**Problem to work on**: Your result should be the lines holding the word "keepdims", copied from the entries below.

**Dataset excerpts**:
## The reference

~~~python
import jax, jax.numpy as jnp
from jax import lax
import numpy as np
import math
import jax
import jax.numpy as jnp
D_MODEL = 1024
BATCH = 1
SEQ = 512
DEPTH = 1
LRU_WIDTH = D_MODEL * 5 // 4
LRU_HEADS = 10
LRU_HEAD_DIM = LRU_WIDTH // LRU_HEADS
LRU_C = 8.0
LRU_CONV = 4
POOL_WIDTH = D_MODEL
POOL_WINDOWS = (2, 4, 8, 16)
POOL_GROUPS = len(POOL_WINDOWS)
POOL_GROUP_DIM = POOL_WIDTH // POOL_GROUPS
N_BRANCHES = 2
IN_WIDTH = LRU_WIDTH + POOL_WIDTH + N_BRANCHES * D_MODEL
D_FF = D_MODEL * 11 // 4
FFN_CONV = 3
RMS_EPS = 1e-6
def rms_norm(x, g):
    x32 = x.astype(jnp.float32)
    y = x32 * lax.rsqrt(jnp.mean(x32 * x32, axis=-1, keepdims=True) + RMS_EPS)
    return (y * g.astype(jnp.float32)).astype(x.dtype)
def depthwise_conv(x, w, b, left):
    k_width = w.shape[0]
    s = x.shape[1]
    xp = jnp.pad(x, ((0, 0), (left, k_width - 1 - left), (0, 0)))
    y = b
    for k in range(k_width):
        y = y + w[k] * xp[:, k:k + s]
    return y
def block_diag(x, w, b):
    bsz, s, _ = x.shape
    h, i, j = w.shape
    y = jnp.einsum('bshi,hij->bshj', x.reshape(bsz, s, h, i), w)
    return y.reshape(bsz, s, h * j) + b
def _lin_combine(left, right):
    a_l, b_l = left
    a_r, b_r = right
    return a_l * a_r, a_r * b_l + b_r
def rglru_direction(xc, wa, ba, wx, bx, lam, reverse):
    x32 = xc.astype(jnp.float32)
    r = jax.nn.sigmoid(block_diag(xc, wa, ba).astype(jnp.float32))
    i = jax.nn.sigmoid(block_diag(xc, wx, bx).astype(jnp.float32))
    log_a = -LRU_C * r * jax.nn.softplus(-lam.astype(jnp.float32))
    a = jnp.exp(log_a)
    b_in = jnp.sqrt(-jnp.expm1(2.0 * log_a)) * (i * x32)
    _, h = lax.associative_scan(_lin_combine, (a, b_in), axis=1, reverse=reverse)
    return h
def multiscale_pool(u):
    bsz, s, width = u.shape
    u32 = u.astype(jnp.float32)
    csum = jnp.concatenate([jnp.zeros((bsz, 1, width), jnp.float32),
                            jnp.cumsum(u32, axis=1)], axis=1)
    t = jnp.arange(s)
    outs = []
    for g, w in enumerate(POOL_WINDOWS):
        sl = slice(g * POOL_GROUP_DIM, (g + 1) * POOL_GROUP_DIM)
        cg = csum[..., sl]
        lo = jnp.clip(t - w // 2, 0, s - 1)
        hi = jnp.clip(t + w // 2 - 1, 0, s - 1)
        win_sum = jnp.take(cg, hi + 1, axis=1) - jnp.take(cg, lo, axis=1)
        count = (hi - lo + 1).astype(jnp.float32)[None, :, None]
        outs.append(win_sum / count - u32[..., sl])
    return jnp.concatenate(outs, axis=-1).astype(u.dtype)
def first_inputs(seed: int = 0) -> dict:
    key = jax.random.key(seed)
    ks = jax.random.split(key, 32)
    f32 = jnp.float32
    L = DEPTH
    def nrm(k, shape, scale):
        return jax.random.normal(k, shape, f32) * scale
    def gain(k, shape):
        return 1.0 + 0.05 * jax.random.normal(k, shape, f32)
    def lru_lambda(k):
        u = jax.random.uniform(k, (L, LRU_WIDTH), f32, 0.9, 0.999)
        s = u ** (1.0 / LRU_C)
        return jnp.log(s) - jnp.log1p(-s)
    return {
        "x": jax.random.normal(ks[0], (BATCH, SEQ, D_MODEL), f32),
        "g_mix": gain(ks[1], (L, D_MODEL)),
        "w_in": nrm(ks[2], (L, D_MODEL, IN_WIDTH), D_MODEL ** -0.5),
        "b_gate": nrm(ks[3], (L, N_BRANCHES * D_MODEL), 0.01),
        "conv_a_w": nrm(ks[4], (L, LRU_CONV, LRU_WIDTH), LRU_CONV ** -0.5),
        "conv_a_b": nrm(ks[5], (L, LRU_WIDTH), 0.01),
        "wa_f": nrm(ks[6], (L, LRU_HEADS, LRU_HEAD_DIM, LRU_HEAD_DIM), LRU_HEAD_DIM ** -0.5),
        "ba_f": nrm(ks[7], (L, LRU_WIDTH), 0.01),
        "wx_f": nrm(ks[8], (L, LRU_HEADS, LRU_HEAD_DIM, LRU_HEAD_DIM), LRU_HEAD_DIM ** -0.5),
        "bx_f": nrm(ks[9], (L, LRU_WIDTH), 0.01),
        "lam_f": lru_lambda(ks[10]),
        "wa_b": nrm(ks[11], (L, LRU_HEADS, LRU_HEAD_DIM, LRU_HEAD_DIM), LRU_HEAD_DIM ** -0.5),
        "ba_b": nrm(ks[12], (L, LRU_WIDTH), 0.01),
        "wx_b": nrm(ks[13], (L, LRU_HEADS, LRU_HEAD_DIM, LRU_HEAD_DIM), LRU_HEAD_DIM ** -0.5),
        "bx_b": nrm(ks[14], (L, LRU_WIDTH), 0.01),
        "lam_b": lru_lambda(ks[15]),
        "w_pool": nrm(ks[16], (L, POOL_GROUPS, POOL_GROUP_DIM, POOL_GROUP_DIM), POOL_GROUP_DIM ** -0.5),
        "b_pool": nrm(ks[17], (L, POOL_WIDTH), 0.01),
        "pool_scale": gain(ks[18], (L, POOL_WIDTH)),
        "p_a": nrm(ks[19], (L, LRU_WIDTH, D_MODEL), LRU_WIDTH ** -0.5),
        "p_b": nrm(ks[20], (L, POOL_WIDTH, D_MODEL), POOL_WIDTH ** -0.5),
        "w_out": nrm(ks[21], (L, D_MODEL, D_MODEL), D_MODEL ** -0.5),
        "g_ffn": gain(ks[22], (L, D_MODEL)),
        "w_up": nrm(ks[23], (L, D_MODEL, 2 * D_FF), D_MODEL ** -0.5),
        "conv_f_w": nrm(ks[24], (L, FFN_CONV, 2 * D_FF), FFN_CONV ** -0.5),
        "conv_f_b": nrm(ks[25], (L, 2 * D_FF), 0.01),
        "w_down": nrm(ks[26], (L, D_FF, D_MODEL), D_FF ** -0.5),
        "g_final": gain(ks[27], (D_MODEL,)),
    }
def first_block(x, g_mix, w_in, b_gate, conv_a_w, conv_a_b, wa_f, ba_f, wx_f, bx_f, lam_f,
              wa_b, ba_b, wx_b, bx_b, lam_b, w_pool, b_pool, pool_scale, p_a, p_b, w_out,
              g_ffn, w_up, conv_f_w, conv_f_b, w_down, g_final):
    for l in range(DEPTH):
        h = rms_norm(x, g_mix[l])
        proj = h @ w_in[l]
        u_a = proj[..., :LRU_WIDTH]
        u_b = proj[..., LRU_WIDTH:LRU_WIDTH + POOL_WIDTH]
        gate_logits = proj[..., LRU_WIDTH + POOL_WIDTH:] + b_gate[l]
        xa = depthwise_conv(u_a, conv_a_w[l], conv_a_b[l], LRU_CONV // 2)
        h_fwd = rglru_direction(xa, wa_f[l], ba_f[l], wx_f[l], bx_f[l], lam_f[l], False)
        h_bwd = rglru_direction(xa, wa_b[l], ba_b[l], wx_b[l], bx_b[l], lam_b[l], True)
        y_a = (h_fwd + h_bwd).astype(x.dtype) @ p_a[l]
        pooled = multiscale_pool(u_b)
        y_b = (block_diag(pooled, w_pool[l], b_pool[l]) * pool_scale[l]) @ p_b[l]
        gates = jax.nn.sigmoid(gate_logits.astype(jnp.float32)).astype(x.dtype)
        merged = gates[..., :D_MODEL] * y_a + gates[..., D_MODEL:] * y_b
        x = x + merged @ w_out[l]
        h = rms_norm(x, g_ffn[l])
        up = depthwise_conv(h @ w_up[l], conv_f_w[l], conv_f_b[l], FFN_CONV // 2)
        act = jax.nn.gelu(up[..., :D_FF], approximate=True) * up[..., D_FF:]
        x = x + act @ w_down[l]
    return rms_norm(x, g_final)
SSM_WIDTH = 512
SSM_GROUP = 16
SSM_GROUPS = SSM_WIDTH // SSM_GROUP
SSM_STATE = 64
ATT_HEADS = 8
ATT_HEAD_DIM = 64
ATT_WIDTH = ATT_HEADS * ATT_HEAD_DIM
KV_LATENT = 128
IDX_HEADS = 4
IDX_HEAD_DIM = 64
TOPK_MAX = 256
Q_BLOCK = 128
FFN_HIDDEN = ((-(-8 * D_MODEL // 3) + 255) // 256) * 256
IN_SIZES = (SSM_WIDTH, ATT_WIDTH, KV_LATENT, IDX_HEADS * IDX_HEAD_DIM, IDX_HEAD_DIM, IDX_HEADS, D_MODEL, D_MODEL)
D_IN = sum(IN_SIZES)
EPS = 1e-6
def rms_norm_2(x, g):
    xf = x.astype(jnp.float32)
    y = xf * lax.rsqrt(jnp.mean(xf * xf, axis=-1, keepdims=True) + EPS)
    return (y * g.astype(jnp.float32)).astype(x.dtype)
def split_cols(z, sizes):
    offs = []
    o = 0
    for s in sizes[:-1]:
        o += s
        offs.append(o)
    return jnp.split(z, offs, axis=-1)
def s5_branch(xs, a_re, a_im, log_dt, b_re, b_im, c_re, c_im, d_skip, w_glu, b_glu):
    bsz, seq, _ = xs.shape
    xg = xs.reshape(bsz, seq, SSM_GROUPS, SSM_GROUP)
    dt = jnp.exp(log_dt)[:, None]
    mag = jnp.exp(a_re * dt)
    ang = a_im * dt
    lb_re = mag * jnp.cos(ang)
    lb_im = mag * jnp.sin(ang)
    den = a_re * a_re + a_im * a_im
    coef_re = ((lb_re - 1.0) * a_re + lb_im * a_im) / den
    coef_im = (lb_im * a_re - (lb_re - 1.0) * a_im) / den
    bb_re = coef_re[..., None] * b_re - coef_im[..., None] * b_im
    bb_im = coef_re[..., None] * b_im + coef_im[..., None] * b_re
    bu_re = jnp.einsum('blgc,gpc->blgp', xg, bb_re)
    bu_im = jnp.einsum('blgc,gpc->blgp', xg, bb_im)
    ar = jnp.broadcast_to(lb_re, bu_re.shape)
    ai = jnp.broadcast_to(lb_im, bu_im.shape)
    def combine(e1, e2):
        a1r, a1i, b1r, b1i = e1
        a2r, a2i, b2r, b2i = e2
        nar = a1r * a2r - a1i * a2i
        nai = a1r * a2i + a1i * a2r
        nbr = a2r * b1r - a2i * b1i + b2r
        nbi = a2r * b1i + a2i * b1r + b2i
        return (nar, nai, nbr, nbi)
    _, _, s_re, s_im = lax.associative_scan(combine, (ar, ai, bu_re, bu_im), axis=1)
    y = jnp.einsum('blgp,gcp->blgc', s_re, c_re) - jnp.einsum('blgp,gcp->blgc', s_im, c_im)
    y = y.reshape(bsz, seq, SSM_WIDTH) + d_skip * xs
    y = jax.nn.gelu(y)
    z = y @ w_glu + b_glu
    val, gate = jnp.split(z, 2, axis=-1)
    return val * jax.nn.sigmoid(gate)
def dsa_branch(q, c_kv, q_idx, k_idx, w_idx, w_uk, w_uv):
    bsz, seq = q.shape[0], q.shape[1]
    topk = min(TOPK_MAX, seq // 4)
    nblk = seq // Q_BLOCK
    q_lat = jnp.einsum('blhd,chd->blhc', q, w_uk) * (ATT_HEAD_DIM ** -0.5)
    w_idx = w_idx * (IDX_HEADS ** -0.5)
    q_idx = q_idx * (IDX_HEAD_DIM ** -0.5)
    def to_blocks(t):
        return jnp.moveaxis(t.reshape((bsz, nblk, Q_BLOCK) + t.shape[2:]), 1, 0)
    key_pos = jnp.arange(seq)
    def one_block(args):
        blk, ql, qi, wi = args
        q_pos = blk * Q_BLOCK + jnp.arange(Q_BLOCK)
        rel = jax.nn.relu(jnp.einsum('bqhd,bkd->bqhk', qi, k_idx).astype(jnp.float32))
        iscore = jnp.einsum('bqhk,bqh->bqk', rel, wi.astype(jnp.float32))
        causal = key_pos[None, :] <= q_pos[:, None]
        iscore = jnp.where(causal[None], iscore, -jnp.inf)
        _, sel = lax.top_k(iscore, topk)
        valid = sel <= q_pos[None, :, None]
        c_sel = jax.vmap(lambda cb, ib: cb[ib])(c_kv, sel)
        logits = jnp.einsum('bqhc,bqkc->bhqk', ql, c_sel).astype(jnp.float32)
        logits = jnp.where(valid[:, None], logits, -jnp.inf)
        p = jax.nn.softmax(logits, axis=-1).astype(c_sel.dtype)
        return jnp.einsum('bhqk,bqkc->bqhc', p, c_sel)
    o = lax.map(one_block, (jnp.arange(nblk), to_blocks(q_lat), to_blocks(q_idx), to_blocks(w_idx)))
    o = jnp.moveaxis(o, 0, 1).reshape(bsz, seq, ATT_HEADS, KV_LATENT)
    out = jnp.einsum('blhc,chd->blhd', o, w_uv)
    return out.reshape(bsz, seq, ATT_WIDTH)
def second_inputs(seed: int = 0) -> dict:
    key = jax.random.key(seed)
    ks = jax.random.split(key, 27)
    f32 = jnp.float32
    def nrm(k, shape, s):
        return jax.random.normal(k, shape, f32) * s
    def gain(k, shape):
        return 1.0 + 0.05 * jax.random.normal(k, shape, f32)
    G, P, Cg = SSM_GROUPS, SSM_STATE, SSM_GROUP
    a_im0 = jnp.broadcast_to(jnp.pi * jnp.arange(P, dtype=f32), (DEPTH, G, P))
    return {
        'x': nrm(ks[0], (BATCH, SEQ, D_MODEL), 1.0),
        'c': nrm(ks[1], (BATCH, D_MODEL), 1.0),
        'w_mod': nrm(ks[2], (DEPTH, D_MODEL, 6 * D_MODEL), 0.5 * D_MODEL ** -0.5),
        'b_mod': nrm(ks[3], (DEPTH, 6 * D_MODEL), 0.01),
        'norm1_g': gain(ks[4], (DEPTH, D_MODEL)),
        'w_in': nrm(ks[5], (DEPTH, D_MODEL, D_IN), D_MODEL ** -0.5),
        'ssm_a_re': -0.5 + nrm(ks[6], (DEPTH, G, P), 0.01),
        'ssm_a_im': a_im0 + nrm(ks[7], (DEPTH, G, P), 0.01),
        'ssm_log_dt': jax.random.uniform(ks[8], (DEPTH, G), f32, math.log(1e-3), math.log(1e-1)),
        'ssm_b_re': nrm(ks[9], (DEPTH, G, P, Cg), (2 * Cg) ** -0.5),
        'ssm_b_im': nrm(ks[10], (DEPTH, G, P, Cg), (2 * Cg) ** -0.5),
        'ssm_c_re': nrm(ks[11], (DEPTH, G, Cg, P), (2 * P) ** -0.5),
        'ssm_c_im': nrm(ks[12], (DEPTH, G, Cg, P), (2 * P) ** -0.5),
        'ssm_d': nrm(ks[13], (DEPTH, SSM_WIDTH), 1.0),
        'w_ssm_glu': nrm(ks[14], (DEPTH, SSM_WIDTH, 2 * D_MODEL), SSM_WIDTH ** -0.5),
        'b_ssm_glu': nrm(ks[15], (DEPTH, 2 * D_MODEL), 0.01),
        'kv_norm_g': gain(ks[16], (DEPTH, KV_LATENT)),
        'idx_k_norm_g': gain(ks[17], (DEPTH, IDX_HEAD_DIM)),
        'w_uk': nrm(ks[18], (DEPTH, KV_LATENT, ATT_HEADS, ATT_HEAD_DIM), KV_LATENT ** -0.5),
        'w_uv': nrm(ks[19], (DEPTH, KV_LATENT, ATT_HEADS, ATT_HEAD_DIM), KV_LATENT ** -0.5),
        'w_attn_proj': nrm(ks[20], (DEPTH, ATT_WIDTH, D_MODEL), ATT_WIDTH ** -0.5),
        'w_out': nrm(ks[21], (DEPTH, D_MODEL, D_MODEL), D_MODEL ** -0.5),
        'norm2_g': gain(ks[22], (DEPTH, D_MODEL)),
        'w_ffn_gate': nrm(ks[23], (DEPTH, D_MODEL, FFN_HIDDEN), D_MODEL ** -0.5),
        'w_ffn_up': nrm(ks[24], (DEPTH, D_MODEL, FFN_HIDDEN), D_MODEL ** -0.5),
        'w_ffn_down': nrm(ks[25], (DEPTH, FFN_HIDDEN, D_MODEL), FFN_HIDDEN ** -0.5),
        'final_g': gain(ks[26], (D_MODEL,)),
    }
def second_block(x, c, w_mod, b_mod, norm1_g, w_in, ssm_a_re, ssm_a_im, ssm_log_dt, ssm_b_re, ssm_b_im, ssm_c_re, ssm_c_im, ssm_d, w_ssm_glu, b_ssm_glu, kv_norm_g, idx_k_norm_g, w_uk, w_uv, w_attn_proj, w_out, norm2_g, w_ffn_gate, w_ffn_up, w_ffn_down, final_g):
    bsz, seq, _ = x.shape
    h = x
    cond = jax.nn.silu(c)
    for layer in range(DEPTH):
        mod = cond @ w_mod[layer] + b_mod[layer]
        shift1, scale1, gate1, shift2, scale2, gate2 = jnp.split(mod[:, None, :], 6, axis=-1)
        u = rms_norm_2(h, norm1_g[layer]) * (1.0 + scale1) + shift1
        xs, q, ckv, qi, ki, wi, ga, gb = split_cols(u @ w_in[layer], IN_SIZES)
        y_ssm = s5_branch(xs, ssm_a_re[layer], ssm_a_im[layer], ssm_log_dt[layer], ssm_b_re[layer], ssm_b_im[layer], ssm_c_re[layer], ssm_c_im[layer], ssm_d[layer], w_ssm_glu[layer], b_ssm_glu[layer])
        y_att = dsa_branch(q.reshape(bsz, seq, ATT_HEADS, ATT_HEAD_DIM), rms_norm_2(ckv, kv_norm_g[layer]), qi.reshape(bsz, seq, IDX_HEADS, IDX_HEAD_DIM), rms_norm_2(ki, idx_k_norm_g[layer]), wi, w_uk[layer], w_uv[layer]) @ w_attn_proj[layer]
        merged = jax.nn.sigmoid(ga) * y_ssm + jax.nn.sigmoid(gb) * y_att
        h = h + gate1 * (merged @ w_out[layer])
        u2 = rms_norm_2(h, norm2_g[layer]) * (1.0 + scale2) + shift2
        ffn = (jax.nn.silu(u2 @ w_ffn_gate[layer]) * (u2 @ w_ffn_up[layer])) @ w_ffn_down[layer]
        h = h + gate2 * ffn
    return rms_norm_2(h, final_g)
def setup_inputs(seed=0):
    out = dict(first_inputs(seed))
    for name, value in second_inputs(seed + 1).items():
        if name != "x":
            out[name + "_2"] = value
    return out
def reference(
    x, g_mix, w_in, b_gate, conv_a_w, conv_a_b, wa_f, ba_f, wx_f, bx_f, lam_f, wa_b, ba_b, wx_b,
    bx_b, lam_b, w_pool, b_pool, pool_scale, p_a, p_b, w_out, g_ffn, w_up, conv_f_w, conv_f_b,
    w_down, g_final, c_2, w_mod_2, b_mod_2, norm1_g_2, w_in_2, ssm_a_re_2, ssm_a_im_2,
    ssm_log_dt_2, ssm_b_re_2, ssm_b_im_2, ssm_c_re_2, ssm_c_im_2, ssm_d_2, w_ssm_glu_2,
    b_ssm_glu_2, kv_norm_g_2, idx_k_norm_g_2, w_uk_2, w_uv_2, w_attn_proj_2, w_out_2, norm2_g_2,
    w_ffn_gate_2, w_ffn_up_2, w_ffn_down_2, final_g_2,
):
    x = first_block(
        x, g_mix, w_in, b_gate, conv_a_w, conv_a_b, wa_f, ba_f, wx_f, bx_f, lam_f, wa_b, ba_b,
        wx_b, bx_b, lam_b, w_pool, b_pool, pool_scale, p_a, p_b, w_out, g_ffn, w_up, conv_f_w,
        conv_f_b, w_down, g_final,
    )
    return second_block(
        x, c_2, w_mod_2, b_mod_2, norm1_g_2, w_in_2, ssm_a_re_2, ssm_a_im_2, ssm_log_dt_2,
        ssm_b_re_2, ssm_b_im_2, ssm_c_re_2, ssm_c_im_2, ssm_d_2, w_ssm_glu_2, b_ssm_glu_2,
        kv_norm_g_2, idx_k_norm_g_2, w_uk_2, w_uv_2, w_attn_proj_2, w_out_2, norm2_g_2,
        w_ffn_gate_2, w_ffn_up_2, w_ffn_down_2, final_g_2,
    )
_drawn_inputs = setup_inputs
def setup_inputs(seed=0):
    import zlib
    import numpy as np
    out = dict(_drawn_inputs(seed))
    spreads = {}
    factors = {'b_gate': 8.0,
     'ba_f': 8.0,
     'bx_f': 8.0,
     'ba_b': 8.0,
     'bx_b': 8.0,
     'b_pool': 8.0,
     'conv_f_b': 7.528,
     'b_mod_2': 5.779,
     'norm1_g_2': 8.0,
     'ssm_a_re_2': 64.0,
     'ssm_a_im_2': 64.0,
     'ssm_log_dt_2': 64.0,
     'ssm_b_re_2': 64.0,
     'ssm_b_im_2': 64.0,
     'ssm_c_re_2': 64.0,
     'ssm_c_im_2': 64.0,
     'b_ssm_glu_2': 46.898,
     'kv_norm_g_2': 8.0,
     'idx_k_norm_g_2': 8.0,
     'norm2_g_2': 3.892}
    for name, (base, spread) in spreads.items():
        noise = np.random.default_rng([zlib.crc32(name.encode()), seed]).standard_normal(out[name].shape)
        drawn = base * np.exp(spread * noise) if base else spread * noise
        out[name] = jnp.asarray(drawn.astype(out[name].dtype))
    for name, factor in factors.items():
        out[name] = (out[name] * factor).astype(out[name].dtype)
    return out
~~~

**Answer box**:
    y = x32 * lax.rsqrt(jnp.mean(x32 * x32, axis=-1, keepdims=True) + RMS_EPS)
    y = xf * lax.rsqrt(jnp.mean(xf * xf, axis=-1, keepdims=True) + EPS)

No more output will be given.